═════ Entries provided ═════

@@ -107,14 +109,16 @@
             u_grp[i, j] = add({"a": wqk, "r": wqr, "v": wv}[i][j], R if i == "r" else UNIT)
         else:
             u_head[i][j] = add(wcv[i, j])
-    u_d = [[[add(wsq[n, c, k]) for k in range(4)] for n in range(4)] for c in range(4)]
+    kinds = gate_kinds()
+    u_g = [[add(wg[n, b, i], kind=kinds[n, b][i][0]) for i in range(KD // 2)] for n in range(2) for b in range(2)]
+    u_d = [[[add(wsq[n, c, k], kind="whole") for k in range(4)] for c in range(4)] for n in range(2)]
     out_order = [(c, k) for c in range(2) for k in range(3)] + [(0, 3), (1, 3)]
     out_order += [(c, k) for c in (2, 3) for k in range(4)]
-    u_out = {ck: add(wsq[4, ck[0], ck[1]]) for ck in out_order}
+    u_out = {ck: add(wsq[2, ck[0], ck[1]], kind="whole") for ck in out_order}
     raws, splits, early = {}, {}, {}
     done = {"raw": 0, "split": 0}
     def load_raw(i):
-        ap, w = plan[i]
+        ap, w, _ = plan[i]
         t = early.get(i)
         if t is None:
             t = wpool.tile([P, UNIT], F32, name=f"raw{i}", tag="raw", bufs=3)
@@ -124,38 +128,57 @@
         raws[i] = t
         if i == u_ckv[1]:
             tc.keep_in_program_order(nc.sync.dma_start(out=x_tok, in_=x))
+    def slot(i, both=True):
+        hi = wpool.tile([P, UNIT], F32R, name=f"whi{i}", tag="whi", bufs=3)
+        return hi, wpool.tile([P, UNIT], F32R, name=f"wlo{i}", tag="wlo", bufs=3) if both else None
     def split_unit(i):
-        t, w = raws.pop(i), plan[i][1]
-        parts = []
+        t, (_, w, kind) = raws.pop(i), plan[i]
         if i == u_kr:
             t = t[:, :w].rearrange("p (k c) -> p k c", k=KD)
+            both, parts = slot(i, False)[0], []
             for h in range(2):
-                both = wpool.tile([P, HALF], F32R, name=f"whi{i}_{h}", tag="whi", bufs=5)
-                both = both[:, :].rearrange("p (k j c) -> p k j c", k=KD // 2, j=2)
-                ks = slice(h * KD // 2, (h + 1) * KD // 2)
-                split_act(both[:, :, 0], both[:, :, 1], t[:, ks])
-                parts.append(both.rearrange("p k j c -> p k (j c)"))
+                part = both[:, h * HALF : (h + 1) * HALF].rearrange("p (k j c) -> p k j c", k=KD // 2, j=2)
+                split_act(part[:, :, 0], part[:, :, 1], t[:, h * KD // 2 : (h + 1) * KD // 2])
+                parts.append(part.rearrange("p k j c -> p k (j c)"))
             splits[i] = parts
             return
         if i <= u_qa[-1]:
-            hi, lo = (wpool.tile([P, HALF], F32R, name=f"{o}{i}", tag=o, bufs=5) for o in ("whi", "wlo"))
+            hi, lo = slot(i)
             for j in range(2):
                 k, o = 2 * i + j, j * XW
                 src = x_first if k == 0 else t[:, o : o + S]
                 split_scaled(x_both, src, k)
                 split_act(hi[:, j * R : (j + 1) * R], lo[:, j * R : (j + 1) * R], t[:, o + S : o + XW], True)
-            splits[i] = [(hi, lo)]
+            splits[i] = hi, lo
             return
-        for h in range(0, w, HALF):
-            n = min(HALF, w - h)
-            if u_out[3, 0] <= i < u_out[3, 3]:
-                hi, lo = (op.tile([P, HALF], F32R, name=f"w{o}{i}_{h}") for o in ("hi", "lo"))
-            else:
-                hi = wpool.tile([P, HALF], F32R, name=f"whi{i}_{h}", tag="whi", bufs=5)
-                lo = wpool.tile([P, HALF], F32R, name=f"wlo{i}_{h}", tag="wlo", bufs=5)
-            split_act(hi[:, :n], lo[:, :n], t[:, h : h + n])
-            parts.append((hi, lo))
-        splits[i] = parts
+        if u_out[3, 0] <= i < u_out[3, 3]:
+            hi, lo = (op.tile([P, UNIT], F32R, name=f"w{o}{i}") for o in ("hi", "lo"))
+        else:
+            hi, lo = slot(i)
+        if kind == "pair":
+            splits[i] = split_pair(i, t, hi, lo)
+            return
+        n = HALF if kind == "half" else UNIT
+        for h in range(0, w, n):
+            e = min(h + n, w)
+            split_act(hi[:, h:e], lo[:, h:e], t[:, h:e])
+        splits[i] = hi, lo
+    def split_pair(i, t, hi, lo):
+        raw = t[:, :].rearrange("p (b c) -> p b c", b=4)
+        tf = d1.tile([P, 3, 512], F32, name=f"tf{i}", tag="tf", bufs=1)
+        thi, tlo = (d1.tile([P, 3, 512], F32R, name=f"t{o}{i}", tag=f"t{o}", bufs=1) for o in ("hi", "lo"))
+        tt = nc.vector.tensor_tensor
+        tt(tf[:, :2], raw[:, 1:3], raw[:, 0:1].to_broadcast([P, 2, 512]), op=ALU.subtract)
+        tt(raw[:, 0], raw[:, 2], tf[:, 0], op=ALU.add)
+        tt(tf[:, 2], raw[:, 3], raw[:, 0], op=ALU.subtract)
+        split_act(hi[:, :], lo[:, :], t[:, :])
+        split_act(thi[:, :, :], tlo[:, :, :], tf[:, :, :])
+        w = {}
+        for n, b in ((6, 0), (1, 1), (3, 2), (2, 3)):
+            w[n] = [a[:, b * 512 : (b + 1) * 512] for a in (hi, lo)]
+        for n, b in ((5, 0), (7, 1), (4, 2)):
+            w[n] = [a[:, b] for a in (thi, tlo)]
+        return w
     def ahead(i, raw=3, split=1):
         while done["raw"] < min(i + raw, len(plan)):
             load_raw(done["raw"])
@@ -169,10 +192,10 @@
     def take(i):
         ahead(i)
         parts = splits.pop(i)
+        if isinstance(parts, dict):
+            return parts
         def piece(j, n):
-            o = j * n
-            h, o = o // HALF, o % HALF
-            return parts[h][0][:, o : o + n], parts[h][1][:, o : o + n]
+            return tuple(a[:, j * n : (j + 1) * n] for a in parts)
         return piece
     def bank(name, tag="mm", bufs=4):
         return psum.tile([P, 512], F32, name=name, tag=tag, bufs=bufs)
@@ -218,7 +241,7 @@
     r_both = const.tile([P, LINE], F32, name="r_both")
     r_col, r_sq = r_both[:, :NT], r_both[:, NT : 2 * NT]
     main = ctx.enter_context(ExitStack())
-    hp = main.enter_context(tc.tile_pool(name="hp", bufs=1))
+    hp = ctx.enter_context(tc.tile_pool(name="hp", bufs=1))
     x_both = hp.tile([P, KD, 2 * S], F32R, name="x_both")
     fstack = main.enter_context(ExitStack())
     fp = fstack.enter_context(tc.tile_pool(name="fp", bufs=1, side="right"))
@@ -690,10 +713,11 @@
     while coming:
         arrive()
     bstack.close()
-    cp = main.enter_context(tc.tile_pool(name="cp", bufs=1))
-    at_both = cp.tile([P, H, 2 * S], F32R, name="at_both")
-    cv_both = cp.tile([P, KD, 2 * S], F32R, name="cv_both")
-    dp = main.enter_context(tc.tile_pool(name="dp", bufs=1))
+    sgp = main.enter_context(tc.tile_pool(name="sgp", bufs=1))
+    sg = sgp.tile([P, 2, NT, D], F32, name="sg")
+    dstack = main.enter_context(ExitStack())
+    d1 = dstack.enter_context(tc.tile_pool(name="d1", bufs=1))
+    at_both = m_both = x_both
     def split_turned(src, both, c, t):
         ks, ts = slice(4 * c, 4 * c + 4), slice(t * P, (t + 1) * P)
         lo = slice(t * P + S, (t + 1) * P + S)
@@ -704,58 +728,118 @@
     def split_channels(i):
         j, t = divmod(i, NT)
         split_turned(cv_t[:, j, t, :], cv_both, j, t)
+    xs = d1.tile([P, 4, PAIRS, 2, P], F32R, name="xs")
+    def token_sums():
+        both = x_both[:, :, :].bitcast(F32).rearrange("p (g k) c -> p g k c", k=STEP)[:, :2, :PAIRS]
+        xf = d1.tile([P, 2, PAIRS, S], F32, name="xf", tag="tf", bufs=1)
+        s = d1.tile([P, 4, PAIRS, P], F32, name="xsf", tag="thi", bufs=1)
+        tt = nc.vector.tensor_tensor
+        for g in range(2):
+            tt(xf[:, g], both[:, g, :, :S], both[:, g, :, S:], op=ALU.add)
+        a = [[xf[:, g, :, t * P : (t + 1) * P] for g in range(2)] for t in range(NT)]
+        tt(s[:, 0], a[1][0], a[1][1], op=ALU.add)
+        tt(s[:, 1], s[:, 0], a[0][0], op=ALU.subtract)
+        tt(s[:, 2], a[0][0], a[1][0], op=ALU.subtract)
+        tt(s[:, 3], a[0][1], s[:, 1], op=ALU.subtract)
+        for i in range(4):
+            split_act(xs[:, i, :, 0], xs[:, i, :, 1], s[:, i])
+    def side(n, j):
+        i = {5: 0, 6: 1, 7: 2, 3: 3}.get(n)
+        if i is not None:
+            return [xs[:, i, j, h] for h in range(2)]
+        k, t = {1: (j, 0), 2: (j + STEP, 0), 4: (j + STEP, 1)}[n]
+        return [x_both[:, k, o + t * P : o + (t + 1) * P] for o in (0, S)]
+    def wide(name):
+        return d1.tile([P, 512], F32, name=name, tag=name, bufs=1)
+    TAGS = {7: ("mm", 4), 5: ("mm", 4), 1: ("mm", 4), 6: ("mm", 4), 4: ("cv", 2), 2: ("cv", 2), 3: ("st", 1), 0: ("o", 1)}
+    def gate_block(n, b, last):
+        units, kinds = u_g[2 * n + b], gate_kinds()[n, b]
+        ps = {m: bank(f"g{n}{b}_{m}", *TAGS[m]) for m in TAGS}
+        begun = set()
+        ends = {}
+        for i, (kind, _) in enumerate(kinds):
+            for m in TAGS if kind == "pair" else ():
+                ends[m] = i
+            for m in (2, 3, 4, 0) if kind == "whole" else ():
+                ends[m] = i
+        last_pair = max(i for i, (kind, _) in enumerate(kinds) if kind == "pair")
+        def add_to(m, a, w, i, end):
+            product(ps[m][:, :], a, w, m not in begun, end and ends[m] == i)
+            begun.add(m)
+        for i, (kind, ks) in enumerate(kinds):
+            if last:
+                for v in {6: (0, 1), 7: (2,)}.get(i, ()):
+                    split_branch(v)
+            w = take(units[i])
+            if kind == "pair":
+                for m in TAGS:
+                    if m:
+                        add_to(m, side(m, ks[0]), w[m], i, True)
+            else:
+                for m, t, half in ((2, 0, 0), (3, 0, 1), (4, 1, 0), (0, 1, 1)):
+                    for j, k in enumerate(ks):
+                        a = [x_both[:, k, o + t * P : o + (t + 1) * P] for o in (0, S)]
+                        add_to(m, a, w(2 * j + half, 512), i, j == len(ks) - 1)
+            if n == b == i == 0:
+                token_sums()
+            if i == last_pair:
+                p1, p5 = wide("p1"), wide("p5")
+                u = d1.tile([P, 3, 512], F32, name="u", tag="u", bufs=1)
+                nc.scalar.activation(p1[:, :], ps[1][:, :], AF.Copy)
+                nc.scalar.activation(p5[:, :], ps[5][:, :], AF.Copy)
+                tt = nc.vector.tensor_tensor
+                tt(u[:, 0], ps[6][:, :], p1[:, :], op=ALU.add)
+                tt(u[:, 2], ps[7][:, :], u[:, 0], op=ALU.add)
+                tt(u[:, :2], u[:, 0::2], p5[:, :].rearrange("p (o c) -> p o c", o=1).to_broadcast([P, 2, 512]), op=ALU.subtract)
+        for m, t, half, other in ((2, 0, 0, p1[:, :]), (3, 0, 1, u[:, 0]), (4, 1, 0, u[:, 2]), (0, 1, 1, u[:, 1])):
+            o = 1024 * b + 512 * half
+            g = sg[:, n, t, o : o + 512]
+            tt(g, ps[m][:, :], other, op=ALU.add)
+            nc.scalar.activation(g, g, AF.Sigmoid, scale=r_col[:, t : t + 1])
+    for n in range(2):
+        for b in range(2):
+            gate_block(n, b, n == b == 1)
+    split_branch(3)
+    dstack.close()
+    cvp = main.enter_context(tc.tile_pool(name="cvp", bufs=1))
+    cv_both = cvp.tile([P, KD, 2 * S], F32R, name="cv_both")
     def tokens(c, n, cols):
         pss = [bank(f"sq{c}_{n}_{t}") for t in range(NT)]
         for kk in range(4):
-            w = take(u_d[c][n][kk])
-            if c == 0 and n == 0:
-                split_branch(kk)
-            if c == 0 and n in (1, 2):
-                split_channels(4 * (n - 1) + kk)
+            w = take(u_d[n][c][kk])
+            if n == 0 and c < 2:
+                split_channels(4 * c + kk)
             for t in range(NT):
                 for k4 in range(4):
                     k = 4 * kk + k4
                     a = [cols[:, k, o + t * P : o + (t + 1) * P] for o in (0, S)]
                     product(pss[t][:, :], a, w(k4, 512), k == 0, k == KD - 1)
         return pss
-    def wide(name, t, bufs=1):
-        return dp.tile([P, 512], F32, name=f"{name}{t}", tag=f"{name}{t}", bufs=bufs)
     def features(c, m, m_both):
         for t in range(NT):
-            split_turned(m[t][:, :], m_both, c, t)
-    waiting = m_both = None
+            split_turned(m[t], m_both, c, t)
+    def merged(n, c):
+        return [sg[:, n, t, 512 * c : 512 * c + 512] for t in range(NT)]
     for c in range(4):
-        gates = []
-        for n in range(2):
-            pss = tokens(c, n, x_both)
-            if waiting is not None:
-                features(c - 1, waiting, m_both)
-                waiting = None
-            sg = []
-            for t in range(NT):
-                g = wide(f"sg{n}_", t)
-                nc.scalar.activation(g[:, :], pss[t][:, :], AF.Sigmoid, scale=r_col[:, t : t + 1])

═════

• **The problem**:
Copy out every line of the data where the word "dstack" occurs.

• **Final answer**:
+    dstack = main.enter_context(ExitStack())
+    d1 = dstack.enter_context(tc.tile_pool(name="d1", bufs=1))
+    dstack.close()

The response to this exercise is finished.